--- The data Enclosed Below ---

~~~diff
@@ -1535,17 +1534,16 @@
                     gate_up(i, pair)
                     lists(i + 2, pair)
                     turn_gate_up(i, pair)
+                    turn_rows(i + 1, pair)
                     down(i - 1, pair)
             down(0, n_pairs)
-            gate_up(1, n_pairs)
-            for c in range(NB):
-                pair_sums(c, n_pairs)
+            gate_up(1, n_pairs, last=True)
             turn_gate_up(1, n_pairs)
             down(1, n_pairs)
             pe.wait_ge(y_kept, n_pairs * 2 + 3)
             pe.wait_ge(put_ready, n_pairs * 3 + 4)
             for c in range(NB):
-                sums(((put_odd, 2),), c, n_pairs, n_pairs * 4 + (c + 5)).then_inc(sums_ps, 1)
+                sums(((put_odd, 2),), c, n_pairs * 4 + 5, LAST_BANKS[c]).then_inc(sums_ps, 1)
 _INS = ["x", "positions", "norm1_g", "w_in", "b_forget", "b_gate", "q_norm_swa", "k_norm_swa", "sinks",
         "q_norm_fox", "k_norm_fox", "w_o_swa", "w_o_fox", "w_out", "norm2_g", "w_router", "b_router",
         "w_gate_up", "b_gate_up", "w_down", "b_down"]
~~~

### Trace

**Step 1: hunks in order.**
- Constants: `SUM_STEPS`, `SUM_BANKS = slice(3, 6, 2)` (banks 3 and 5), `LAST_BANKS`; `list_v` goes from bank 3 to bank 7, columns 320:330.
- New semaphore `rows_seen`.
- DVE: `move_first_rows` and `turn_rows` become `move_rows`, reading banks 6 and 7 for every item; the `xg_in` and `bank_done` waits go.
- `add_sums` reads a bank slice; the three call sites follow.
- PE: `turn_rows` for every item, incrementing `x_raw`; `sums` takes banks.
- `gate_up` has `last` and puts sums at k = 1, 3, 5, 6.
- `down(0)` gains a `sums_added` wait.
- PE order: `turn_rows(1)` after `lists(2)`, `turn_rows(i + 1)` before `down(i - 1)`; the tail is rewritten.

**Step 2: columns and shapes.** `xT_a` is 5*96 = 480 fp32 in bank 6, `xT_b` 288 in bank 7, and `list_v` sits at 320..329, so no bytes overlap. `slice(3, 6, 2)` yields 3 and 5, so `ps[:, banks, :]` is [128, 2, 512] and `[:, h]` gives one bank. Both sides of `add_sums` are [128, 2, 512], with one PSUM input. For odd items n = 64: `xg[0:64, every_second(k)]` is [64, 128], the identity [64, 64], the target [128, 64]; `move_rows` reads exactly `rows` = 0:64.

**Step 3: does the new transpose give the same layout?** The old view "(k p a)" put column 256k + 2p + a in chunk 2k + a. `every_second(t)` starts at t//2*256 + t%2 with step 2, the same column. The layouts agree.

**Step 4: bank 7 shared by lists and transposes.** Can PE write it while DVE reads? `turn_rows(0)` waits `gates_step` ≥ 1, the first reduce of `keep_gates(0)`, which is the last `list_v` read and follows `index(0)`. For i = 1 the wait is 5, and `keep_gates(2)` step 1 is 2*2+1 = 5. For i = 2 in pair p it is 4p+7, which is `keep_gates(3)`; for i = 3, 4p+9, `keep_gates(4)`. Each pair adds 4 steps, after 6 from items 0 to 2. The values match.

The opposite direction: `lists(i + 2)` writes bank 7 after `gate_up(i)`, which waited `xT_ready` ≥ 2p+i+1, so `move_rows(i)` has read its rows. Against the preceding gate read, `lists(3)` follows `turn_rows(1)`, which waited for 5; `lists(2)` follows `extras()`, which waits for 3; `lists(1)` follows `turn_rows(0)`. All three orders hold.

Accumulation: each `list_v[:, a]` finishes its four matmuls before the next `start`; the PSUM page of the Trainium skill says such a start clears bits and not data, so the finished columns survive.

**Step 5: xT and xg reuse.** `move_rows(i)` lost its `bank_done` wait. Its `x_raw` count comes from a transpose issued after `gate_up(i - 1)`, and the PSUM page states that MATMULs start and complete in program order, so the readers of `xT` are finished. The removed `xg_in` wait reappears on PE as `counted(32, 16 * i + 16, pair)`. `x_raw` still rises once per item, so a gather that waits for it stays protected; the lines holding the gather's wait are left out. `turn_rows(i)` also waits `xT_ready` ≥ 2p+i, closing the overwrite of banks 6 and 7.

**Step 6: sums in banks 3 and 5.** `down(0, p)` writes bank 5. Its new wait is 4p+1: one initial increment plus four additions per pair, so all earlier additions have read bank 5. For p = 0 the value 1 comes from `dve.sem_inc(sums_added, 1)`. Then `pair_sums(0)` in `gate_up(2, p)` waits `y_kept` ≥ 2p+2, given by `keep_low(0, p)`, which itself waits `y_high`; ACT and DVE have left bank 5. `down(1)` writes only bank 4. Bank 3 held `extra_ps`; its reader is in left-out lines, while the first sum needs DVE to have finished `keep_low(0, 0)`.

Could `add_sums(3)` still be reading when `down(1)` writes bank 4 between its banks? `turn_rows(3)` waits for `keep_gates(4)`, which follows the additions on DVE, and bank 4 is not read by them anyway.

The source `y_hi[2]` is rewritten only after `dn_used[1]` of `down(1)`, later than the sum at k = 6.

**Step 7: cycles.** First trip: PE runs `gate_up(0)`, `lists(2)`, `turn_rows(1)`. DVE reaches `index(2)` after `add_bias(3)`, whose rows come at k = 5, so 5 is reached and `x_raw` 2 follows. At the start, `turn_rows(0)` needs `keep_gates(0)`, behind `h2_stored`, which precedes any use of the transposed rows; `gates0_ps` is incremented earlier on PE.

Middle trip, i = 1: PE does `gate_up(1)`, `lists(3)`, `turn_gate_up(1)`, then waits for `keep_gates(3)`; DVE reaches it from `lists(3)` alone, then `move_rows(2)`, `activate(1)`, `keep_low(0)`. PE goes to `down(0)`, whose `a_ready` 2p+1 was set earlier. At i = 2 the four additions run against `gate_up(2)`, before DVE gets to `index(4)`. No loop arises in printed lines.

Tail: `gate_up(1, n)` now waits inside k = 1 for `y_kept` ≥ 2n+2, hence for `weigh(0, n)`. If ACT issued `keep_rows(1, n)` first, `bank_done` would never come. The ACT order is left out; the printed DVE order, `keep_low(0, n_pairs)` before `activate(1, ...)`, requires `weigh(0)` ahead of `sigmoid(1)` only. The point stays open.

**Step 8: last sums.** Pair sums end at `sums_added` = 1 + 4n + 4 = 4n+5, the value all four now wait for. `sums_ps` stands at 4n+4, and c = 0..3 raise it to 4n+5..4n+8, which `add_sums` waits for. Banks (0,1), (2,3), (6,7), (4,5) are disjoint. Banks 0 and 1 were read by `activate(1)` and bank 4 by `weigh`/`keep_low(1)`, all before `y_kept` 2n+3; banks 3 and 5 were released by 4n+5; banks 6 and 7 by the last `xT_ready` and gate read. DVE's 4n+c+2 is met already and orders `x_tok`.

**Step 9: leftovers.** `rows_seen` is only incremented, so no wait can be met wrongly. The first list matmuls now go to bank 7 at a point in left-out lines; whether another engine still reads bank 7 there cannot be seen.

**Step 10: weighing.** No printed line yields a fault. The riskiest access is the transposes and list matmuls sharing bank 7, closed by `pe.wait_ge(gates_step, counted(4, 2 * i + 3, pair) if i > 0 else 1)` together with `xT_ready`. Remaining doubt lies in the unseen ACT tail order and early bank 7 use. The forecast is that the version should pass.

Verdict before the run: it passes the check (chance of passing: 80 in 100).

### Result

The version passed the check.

--- End of Enclosed The data ---

Repeat the data above exactly.

Response below:
~~~diff
@@ -1535,17 +1534,16 @@
                     gate_up(i, pair)
                     lists(i + 2, pair)
                     turn_gate_up(i, pair)
+                    turn_rows(i + 1, pair)
                     down(i - 1, pair)
             down(0, n_pairs)
-            gate_up(1, n_pairs)
-            for c in range(NB):
-                pair_sums(c, n_pairs)
+            gate_up(1, n_pairs, last=True)
             turn_gate_up(1, n_pairs)
             down(1, n_pairs)
             pe.wait_ge(y_kept, n_pairs * 2 + 3)
             pe.wait_ge(put_ready, n_pairs * 3 + 4)
             for c in range(NB):
-                sums(((put_odd, 2),), c, n_pairs, n_pairs * 4 + (c + 5)).then_inc(sums_ps, 1)
+                sums(((put_odd, 2),), c, n_pairs * 4 + 5, LAST_BANKS[c]).then_inc(sums_ps, 1)
 _INS = ["x", "positions", "norm1_g", "w_in", "b_forget", "b_gate", "q_norm_swa", "k_norm_swa", "sinks",
         "q_norm_fox", "k_norm_fox", "w_o_swa", "w_o_fox", "w_out", "norm2_g", "w_router", "b_router",
         "w_gate_up", "b_gate_up", "w_down", "b_down"]
~~~

### Trace

**Step 1: hunks in order.**
- Constants: `SUM_STEPS`, `SUM_BANKS = slice(3, 6, 2)` (banks 3 and 5), `LAST_BANKS`; `list_v` goes from bank 3 to bank 7, columns 320:330.
- New semaphore `rows_seen`.
- DVE: `move_first_rows` and `turn_rows` become `move_rows`, reading banks 6 and 7 for every item; the `xg_in` and `bank_done` waits go.
- `add_sums` reads a bank slice; the three call sites follow.
- PE: `turn_rows` for every item, incrementing `x_raw`; `sums` takes banks.
- `gate_up` has `last` and puts sums at k = 1, 3, 5, 6.
- `down(0)` gains a `sums_added` wait.
- PE order: `turn_rows(1)` after `lists(2)`, `turn_rows(i + 1)` before `down(i - 1)`; the tail is rewritten.

**Step 2: columns and shapes.** `xT_a` is 5*96 = 480 fp32 in bank 6, `xT_b` 288 in bank 7, and `list_v` sits at 320..329, so no bytes overlap. `slice(3, 6, 2)` yields 3 and 5, so `ps[:, banks, :]` is [128, 2, 512] and `[:, h]` gives one bank. Both sides of `add_sums` are [128, 2, 512], with one PSUM input. For odd items n = 64: `xg[0:64, every_second(k)]` is [64, 128], the identity [64, 64], the target [128, 64]; `move_rows` reads exactly `rows` = 0:64.

**Step 3: does the new transpose give the same layout?** The old view "(k p a)" put column 256k + 2p + a in chunk 2k + a. `every_second(t)` starts at t//2*256 + t%2 with step 2, the same column. The layouts agree.

**Step 4: bank 7 shared by lists and transposes.** Can PE write it while DVE reads? `turn_rows(0)` waits `gates_step` ≥ 1, the first reduce of `keep_gates(0)`, which is the last `list_v` read and follows `index(0)`. For i = 1 the wait is 5, and `keep_gates(2)` step 1 is 2*2+1 = 5. For i = 2 in pair p it is 4p+7, which is `keep_gates(3)`; for i = 3, 4p+9, `keep_gates(4)`. Each pair adds 4 steps, after 6 from items 0 to 2. The values match.

The opposite direction: `lists(i + 2)` writes bank 7 after `gate_up(i)`, which waited `xT_ready` ≥ 2p+i+1, so `move_rows(i)` has read its rows. Against the preceding gate read, `lists(3)` follows `turn_rows(1)`, which waited for 5; `lists(2)` follows `extras()`, which waits for 3; `lists(1)` follows `turn_rows(0)`. All three orders hold.

Accumulation: each `list_v[:, a]` finishes its four matmuls before the next `start`; the PSUM page of the Trainium skill says such a start clears bits and not data, so the finished columns survive.

**Step 5: xT and xg reuse.** `move_rows(i)` lost its `bank_done` wait. Its `x_raw` count comes from a transpose issued after `gate_up(i - 1)`, and the PSUM page states that MATMULs start and complete in program order, so the readers of `xT` are finished. The removed `xg_in` wait reappears on PE as `counted(32, 16 * i + 16, pair)`. `x_raw` still rises once per item, so a gather that waits for it stays protected; the lines holding the gather's wait are left out. `turn_rows(i)` also waits `xT_ready` ≥ 2p+i, closing the overwrite of banks 6 and 7.

**Step 6: sums in banks 3 and 5.** `down(0, p)` writes bank 5. Its new wait is 4p+1: one initial increment plus four additions per pair, so all earlier additions have read bank 5. For p = 0 the value 1 comes from `dve.sem_inc(sums_added, 1)`. Then `pair_sums(0)` in `gate_up(2, p)` waits `y_kept` ≥ 2p+2, given by `keep_low(0, p)`, which itself waits `y_high`; ACT and DVE have left bank 5. `down(1)` writes only bank 4. Bank 3 held `extra_ps`; its reader is in left-out lines, while the first sum needs DVE to have finished `keep_low(0, 0)`.

Could `add_sums(3)` still be reading when `down(1)` writes bank 4 between its banks? `turn_rows(3)` waits for `keep_gates(4)`, which follows the additions on DVE, and bank 4 is not read by them anyway.

The source `y_hi[2]` is rewritten only after `dn_used[1]` of `down(1)`, later than the sum at k = 6.

**Step 7: cycles.** First trip: PE runs `gate_up(0)`, `lists(2)`, `turn_rows(1)`. DVE reaches `index(2)` after `add_bias(3)`, whose rows come at k = 5, so 5 is reached and `x_raw` 2 follows. At the start, `turn_rows(0)` needs `keep_gates(0)`, behind `h2_stored`, which precedes any use of the transposed rows; `gates0_ps` is incremented earlier on PE.

Middle trip, i = 1: PE does `gate_up(1)`, `lists(3)`, `turn_gate_up(1)`, then waits for `keep_gates(3)`; DVE reaches it from `lists(3)` alone, then `move_rows(2)`, `activate(1)`, `keep_low(0)`. PE goes to `down(0)`, whose `a_ready` 2p+1 was set earlier. At i = 2 the four additions run against `gate_up(2)`, before DVE gets to `index(4)`. No loop arises in printed lines.

Tail: `gate_up(1, n)` now waits inside k = 1 for `y_kept` ≥ 2n+2, hence for `weigh(0, n)`. If ACT issued `keep_rows(1, n)` first, `bank_done` would never come. The ACT order is left out; the printed DVE order, `keep_low(0, n_pairs)` before `activate(1, ...)`, requires `weigh(0)` ahead of `sigmoid(1)` only. The point stays open.

**Step 8: last sums.** Pair sums end at `sums_added` = 1 + 4n + 4 = 4n+5, the value all four now wait for. `sums_ps` stands at 4n+4, and c = 0..3 raise it to 4n+5..4n+8, which `add_sums` waits for. Banks (0,1), (2,3), (6,7), (4,5) are disjoint. Banks 0 and 1 were read by `activate(1)` and bank 4 by `weigh`/`keep_low(1)`, all before `y_kept` 2n+3; banks 3 and 5 were released by 4n+5; banks 6 and 7 by the last `xT_ready` and gate read. DVE's 4n+c+2 is met already and orders `x_tok`.

**Step 9: leftovers.** `rows_seen` is only incremented, so no wait can be met wrongly. The first list matmuls now go to bank 7 at a point in left-out lines; whether another engine still reads bank 7 there cannot be seen.

**Step 10: weighing.** No printed line yields a fault. The riskiest access is the transposes and list matmuls sharing bank 7, closed by `pe.wait_ge(gates_step, counted(4, 2 * i + 3, pair) if i > 0 else 1)` together with `xT_ready`. Remaining doubt lies in the unseen ACT tail order and early bank 7 use. The forecast is that the version should pass.

Verdict before the run: it passes the check (chance of passing: 80 in 100).

### Result

The version passed the check.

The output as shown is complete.